*MATERIAL TO PROCESS*.

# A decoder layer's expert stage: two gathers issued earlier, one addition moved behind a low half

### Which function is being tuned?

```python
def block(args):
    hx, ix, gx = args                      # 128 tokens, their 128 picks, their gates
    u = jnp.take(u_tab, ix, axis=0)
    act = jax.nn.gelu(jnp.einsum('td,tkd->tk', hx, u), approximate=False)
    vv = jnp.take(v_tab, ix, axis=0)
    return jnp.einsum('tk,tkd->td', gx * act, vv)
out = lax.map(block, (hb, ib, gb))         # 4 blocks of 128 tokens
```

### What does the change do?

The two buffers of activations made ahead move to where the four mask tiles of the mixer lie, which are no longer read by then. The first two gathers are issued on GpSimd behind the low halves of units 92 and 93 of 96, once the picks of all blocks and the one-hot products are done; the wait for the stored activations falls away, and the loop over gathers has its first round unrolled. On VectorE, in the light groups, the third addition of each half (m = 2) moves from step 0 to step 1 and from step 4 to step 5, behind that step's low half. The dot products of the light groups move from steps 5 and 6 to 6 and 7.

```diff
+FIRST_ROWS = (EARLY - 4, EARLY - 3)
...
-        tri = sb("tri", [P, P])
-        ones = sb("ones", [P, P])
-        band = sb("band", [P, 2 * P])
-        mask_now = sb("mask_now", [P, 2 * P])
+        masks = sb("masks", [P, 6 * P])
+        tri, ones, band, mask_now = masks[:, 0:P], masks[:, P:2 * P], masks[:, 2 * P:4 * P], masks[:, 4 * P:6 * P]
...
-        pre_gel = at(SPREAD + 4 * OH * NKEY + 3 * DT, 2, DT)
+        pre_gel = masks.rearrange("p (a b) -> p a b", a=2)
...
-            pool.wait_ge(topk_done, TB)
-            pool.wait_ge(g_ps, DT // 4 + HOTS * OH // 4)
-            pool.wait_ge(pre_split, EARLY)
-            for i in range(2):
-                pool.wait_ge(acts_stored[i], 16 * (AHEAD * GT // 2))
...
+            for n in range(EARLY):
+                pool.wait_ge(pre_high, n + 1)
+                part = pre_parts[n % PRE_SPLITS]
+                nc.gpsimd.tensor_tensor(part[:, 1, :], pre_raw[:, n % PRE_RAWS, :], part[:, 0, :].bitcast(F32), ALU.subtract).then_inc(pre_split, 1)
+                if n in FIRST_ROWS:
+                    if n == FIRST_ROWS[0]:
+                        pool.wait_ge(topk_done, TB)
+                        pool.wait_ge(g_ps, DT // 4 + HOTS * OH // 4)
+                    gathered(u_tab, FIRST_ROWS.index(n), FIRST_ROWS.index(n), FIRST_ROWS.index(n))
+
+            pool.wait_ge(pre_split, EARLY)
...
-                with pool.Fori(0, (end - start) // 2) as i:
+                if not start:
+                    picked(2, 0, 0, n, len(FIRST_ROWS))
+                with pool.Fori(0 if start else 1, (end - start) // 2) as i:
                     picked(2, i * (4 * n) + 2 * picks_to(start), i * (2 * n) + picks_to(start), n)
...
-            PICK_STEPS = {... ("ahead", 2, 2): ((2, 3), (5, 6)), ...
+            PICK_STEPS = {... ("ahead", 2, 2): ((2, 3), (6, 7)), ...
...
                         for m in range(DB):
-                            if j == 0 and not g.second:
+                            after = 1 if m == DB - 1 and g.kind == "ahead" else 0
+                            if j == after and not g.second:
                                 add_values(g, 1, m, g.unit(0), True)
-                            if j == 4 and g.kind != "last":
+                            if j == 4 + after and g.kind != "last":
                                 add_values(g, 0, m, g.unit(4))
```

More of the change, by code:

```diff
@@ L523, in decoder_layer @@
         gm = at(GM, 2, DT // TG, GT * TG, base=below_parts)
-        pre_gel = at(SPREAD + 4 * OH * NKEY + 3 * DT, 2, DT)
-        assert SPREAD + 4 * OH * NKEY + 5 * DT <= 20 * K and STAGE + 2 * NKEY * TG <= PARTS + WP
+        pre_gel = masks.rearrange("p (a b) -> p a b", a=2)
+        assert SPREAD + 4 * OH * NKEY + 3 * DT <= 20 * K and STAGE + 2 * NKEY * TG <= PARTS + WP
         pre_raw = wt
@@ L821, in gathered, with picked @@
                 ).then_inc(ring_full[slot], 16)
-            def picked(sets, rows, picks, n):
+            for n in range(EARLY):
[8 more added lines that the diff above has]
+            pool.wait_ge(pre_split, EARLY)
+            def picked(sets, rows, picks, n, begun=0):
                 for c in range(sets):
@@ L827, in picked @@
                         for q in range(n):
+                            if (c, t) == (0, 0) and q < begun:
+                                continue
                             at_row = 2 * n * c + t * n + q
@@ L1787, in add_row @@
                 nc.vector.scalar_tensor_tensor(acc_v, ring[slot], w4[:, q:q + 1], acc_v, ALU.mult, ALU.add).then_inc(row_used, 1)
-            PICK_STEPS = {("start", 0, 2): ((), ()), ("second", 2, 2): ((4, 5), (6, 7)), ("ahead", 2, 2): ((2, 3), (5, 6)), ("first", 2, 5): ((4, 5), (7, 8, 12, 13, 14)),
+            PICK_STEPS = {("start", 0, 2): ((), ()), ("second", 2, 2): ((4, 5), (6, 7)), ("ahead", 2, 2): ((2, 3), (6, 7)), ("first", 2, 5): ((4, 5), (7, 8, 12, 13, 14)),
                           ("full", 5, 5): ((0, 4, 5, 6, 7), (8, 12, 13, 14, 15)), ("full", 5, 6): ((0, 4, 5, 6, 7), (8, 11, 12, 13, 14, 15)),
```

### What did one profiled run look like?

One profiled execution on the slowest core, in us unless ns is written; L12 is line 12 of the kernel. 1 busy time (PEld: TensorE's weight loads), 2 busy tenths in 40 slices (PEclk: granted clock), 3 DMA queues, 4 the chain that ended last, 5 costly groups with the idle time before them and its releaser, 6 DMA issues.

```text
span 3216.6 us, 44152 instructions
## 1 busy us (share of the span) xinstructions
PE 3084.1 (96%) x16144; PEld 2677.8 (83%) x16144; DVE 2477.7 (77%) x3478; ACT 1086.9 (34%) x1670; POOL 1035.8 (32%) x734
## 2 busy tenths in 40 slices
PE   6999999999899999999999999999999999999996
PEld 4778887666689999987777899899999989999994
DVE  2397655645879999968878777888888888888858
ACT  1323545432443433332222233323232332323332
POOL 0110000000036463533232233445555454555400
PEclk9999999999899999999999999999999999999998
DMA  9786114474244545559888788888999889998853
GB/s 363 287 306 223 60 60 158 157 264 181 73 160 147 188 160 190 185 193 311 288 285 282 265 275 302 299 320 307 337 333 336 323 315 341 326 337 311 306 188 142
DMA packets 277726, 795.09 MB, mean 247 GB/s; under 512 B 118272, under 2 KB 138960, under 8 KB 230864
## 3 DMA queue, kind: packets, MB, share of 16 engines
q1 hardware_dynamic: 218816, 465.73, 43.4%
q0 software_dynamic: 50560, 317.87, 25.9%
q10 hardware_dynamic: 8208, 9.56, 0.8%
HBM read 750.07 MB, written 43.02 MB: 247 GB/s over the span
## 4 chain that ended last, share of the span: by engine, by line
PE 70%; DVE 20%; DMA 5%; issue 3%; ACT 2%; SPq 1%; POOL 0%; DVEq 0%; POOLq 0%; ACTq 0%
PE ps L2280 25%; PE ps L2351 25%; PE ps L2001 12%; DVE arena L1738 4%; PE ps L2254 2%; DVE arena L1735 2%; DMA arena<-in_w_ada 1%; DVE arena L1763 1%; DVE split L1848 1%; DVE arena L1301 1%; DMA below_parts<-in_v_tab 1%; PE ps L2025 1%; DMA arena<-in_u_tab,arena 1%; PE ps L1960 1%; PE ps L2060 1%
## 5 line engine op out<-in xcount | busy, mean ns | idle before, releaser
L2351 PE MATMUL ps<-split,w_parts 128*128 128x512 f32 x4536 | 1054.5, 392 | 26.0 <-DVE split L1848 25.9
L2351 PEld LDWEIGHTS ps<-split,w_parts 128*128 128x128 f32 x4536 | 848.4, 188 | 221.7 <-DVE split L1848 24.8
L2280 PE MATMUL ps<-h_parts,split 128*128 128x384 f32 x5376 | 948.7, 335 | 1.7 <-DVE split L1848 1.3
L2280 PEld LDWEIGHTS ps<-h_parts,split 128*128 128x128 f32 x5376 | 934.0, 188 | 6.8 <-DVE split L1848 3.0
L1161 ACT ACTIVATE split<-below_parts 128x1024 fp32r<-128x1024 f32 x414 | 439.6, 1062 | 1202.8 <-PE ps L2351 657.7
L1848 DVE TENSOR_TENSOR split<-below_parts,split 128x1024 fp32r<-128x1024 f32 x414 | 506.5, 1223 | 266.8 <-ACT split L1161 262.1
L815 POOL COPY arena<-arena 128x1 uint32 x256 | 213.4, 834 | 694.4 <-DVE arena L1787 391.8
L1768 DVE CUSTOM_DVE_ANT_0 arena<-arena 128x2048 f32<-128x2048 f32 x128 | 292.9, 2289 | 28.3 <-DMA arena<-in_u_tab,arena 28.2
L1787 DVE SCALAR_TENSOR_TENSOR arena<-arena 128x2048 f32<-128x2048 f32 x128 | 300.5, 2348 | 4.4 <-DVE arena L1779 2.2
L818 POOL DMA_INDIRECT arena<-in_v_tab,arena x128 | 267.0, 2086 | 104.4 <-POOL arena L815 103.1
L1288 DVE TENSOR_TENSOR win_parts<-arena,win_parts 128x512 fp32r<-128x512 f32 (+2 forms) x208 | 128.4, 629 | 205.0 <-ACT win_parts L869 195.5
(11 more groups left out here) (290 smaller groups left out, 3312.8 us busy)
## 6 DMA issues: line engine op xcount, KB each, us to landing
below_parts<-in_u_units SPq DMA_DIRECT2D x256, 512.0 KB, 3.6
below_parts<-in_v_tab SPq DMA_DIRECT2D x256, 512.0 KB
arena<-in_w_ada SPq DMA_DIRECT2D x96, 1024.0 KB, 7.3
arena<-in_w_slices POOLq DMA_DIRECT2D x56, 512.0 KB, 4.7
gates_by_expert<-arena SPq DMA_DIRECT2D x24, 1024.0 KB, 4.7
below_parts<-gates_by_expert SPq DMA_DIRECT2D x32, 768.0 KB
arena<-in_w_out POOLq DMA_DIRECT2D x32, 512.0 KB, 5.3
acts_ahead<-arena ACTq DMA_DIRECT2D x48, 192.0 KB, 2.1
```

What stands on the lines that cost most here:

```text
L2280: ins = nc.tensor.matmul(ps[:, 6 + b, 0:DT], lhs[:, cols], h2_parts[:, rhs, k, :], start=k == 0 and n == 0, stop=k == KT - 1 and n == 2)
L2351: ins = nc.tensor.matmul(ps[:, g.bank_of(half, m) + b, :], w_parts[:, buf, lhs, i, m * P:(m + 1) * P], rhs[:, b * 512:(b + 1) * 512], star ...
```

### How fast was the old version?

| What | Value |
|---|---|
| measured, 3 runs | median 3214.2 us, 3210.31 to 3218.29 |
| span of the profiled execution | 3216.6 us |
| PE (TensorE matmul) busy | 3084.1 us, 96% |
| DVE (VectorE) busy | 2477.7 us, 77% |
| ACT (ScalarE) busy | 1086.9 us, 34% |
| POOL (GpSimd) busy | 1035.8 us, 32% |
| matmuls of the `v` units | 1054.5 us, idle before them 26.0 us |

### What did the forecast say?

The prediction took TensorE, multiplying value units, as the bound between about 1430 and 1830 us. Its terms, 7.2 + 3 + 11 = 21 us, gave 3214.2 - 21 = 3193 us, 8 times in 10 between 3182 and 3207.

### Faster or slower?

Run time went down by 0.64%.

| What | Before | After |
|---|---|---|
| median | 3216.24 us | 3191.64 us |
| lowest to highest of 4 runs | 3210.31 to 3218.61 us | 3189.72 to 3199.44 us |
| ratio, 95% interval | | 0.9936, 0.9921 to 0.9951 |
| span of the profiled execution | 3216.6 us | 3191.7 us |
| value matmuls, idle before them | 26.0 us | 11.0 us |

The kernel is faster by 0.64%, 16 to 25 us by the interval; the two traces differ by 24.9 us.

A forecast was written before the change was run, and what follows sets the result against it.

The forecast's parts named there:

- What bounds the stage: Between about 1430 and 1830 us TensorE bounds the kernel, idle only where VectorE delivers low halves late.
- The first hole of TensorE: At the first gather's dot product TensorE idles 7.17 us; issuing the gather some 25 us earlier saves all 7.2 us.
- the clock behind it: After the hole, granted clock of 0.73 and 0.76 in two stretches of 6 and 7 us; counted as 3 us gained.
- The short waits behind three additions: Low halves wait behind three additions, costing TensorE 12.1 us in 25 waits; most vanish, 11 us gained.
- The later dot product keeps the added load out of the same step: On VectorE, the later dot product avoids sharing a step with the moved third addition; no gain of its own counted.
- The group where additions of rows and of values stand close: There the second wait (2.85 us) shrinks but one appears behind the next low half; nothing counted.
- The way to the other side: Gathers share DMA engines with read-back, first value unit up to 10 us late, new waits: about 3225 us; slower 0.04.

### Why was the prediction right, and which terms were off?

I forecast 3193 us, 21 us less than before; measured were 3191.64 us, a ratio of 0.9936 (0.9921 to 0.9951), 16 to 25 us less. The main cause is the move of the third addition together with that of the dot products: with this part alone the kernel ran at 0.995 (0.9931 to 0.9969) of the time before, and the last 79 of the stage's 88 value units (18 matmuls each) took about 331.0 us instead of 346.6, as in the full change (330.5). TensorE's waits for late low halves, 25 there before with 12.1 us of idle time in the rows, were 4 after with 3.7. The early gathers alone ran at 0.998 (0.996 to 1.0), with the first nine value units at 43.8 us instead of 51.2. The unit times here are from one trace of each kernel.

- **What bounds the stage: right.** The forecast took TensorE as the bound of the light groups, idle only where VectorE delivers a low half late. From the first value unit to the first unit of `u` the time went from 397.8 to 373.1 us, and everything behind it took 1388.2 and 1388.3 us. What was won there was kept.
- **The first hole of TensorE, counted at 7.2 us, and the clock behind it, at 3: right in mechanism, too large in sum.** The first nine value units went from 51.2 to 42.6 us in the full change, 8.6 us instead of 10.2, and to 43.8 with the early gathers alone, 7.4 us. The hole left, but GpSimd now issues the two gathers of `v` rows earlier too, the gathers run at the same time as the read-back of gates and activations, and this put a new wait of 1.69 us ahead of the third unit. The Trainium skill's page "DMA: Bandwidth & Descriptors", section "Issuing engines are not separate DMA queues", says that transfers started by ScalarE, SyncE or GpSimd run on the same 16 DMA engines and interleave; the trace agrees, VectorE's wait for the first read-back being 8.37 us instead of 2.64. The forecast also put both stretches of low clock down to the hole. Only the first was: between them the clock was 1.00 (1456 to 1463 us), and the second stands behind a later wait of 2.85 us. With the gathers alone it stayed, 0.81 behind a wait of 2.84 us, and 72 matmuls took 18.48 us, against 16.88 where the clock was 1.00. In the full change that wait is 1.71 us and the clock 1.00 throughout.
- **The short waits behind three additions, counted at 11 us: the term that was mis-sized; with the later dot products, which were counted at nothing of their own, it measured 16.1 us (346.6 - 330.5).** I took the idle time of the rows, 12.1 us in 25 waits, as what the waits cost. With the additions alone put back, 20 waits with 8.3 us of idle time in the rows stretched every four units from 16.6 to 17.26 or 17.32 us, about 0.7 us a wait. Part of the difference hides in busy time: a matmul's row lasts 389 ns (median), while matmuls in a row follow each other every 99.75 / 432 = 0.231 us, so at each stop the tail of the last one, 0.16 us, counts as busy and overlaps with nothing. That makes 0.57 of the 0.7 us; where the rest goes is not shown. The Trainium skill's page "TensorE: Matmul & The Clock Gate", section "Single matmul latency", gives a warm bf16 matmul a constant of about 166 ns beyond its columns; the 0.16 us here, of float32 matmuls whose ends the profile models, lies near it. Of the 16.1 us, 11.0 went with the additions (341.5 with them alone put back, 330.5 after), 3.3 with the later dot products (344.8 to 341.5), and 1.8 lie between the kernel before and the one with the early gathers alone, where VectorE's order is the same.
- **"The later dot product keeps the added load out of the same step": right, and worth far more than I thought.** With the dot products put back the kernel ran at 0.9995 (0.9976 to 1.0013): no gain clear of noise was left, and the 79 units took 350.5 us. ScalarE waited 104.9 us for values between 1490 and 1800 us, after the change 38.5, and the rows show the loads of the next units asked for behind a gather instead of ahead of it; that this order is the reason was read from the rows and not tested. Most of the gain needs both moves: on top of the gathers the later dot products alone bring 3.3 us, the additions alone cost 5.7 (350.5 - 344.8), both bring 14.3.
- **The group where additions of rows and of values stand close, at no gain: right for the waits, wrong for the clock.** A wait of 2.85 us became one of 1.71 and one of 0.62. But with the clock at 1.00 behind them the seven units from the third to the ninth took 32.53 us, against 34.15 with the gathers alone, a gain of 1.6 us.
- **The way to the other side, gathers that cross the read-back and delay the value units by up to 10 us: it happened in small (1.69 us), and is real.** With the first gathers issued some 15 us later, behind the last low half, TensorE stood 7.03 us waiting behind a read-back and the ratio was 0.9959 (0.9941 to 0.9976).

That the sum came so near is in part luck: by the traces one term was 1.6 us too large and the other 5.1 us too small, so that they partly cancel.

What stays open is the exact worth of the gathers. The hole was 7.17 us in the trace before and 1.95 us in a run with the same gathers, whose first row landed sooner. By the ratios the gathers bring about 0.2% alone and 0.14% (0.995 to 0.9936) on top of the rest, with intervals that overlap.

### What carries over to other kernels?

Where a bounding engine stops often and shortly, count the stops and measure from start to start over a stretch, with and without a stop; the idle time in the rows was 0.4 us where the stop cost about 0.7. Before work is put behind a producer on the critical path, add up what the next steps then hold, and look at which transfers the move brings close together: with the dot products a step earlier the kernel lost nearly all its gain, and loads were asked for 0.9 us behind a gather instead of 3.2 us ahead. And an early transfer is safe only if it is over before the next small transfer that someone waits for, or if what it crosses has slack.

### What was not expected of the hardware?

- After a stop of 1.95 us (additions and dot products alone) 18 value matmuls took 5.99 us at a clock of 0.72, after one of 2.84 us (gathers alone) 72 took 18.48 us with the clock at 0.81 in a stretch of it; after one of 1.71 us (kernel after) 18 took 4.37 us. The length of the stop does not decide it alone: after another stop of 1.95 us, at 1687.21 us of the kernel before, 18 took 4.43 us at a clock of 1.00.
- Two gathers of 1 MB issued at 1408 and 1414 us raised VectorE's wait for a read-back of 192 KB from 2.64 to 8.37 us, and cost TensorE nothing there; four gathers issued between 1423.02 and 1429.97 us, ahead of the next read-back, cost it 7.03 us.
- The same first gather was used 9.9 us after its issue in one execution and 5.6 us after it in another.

*EXERCISE OBJECTIVE*. From the data above, count the lines where "does" occurs and give that figure and nothing else.

*RESULT*. 2